▸ **Exercise requirements**: Nothing belongs in the answer except the lines of the material that include "program".

▸ **Source material**:
=== Section Start ===

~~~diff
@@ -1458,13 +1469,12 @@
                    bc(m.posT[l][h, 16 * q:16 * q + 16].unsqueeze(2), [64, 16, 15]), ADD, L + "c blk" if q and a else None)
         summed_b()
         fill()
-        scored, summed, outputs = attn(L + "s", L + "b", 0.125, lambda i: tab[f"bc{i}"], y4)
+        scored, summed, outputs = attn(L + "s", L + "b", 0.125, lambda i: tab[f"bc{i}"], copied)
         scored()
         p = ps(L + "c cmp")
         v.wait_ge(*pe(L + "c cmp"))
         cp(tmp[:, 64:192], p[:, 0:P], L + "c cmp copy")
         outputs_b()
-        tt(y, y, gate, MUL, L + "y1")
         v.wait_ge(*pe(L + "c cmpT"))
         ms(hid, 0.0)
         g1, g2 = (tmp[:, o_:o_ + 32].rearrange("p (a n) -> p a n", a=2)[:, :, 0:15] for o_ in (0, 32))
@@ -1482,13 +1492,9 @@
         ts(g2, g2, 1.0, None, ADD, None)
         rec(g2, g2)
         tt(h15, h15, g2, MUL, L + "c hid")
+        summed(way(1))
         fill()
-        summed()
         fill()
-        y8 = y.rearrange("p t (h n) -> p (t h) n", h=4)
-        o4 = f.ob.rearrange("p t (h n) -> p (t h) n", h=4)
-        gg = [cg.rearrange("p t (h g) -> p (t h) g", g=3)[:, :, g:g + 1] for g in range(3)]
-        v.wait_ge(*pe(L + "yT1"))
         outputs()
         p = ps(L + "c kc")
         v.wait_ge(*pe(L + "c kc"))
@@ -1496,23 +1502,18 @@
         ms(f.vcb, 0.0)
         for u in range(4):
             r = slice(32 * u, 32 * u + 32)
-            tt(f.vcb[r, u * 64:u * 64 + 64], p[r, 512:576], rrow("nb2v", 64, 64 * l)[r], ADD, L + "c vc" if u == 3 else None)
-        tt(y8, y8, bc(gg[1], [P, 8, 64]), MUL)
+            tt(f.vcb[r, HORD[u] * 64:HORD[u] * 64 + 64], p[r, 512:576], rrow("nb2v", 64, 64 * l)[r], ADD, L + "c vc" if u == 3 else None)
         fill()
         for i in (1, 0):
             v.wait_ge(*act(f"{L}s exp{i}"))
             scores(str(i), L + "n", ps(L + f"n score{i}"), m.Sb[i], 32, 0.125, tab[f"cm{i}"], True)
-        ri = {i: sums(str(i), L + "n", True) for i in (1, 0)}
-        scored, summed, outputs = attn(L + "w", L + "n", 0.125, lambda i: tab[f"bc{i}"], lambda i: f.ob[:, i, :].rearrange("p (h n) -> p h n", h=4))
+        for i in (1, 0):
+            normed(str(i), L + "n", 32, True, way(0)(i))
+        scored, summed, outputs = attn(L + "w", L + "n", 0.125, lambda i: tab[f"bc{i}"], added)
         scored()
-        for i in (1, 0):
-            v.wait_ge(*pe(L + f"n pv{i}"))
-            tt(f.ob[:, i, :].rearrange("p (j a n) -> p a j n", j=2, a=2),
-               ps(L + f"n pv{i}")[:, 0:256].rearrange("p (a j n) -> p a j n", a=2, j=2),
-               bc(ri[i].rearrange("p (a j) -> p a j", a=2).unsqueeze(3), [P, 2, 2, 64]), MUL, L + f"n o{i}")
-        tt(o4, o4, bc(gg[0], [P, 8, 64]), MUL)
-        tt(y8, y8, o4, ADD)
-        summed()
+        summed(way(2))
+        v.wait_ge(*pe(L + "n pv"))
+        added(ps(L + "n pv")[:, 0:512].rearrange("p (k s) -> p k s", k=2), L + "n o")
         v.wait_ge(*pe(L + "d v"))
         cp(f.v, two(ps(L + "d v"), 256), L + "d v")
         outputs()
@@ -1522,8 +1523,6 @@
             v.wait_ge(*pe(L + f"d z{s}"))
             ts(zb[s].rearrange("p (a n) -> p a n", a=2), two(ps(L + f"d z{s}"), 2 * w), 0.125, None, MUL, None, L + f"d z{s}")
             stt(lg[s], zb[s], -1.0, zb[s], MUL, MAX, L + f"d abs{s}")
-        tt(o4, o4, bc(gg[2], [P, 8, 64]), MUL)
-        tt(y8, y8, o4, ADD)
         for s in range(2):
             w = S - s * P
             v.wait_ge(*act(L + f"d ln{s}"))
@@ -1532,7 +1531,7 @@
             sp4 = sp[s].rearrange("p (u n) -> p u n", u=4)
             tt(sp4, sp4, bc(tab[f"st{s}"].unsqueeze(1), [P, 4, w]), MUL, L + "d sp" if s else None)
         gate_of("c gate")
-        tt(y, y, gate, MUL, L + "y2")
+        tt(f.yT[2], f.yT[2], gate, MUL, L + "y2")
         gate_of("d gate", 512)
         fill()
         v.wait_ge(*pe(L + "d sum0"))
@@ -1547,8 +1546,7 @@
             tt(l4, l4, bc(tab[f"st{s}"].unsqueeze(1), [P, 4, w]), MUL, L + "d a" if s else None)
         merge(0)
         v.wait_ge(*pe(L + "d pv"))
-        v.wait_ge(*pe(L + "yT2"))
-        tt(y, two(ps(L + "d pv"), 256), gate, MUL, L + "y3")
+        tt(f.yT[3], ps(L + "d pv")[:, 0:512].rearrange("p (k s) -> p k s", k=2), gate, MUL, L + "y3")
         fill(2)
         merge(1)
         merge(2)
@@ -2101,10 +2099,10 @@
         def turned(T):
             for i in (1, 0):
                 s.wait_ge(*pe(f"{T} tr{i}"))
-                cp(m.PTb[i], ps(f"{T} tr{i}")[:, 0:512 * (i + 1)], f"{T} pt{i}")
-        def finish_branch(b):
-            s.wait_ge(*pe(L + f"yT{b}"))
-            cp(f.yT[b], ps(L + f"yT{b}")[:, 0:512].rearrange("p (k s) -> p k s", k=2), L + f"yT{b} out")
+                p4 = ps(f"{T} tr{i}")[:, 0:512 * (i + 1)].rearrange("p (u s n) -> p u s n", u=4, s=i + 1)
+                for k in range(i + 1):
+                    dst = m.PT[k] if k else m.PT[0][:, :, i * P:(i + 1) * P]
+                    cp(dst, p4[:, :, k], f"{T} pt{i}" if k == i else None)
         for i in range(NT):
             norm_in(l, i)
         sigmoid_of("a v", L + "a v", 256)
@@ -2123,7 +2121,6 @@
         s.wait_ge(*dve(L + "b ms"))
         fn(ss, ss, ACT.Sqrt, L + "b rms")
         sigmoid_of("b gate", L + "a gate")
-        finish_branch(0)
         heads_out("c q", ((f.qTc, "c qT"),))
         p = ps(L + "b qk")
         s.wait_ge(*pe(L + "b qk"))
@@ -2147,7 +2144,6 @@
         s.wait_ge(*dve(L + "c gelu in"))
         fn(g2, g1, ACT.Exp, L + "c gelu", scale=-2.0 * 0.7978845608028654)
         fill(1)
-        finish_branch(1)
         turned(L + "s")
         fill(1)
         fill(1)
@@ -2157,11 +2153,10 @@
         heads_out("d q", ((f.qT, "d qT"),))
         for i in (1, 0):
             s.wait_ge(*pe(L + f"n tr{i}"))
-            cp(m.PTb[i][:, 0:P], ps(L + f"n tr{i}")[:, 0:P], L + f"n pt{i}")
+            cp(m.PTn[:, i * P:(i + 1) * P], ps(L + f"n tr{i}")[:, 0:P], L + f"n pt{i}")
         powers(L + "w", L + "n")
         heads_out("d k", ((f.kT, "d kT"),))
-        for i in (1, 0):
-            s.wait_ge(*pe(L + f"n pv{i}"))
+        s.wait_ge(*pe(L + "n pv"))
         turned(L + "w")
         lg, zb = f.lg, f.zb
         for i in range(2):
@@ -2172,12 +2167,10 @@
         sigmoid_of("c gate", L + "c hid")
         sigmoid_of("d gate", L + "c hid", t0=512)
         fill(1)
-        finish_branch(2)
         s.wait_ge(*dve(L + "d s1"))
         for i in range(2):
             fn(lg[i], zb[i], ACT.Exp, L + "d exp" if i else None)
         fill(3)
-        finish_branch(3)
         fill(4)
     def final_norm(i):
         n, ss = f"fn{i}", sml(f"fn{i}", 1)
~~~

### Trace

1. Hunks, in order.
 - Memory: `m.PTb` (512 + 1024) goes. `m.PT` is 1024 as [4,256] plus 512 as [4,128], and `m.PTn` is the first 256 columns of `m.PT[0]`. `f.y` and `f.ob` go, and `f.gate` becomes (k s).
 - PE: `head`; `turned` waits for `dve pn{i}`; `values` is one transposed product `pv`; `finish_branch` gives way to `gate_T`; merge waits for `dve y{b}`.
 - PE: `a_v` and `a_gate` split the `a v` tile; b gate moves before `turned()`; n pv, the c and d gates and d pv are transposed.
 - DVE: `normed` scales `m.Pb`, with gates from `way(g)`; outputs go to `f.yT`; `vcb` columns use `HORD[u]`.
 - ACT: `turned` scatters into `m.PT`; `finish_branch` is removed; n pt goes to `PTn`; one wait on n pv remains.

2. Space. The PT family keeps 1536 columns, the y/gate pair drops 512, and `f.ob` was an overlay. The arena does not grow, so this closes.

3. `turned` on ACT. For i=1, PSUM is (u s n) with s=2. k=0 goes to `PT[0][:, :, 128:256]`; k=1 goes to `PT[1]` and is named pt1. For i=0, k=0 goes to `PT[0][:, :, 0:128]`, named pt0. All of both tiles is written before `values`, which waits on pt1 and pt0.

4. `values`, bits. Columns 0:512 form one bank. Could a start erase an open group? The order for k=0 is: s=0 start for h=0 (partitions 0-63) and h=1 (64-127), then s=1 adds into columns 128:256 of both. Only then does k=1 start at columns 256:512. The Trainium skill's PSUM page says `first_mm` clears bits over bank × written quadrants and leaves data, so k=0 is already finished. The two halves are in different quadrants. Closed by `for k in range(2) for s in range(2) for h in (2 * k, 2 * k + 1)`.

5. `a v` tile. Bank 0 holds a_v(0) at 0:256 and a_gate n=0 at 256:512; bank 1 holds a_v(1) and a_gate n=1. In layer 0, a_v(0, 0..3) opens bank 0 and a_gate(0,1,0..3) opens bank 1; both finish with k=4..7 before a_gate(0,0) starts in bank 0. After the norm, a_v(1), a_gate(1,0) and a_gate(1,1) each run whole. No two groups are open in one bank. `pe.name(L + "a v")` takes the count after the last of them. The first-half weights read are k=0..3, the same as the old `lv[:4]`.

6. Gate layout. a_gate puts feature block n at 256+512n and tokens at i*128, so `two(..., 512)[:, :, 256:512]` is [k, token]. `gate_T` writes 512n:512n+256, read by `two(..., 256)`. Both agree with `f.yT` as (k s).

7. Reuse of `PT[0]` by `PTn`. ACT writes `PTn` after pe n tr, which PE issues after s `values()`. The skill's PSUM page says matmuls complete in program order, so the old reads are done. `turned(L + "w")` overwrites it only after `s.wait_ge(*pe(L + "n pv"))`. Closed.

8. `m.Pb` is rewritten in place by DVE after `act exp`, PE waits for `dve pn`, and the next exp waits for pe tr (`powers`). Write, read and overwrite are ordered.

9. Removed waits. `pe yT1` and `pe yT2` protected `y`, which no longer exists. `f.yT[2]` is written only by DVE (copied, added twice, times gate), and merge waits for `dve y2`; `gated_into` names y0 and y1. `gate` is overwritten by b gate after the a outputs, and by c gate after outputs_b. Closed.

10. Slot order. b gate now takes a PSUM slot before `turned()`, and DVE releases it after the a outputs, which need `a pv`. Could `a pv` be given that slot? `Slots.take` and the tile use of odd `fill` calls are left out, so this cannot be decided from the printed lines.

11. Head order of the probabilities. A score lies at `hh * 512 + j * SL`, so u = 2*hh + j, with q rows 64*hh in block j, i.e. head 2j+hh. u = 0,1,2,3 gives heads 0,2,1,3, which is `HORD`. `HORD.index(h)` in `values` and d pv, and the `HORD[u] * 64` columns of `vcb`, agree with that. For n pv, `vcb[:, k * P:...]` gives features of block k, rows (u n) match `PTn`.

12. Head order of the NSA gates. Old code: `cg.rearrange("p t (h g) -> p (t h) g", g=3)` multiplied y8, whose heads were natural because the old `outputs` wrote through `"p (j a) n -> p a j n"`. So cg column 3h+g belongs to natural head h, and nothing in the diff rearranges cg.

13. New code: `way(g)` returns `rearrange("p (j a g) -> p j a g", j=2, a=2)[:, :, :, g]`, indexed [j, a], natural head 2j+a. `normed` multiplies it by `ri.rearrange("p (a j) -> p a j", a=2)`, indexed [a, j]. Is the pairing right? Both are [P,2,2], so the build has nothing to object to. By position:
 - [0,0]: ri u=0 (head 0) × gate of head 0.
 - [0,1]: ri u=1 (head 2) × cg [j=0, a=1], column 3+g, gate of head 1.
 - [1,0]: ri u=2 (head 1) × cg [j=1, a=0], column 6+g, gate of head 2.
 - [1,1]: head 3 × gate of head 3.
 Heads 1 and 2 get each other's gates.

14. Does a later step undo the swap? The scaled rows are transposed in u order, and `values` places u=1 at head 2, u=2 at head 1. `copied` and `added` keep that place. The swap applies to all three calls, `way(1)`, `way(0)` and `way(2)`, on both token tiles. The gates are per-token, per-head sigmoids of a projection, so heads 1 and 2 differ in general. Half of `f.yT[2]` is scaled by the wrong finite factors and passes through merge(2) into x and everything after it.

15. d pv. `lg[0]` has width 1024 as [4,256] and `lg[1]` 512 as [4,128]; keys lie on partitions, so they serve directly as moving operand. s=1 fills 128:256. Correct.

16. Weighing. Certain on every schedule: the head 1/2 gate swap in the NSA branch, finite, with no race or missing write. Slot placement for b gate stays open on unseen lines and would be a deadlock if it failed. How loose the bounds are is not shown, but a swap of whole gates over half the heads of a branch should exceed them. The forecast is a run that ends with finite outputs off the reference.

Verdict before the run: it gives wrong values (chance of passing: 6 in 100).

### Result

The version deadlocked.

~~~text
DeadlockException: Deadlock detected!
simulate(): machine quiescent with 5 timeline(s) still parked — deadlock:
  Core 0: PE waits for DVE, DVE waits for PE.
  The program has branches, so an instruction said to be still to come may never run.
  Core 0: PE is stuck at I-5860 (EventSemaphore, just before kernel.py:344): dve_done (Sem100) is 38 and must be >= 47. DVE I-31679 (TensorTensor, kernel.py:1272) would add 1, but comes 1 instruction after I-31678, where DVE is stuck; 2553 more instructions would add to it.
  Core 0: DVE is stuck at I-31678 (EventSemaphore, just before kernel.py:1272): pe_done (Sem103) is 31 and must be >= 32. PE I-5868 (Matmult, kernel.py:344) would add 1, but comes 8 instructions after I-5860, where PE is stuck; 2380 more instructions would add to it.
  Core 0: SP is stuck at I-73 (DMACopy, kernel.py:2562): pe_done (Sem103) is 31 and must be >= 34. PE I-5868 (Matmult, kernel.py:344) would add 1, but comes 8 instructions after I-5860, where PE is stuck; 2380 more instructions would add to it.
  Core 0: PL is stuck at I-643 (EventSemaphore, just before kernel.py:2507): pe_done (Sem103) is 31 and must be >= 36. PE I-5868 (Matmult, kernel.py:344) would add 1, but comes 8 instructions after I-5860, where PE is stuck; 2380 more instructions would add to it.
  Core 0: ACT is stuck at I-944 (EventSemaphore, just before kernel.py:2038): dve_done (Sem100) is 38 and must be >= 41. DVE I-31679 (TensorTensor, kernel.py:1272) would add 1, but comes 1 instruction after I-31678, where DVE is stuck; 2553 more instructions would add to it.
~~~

=== Section End ===

▸ **Your response**:
7. Reuse of `PT[0]` by `PTn`. ACT writes `PTn` after pe n tr, which PE issues after s `values()`. The skill's PSUM page says matmuls complete in program order, so the old reads are done. `turned(L + "w")` overwrites it only after `s.wait_ge(*pe(L + "n pv"))`. Closed.
  The program has branches, so an instruction said to be still to come may never run.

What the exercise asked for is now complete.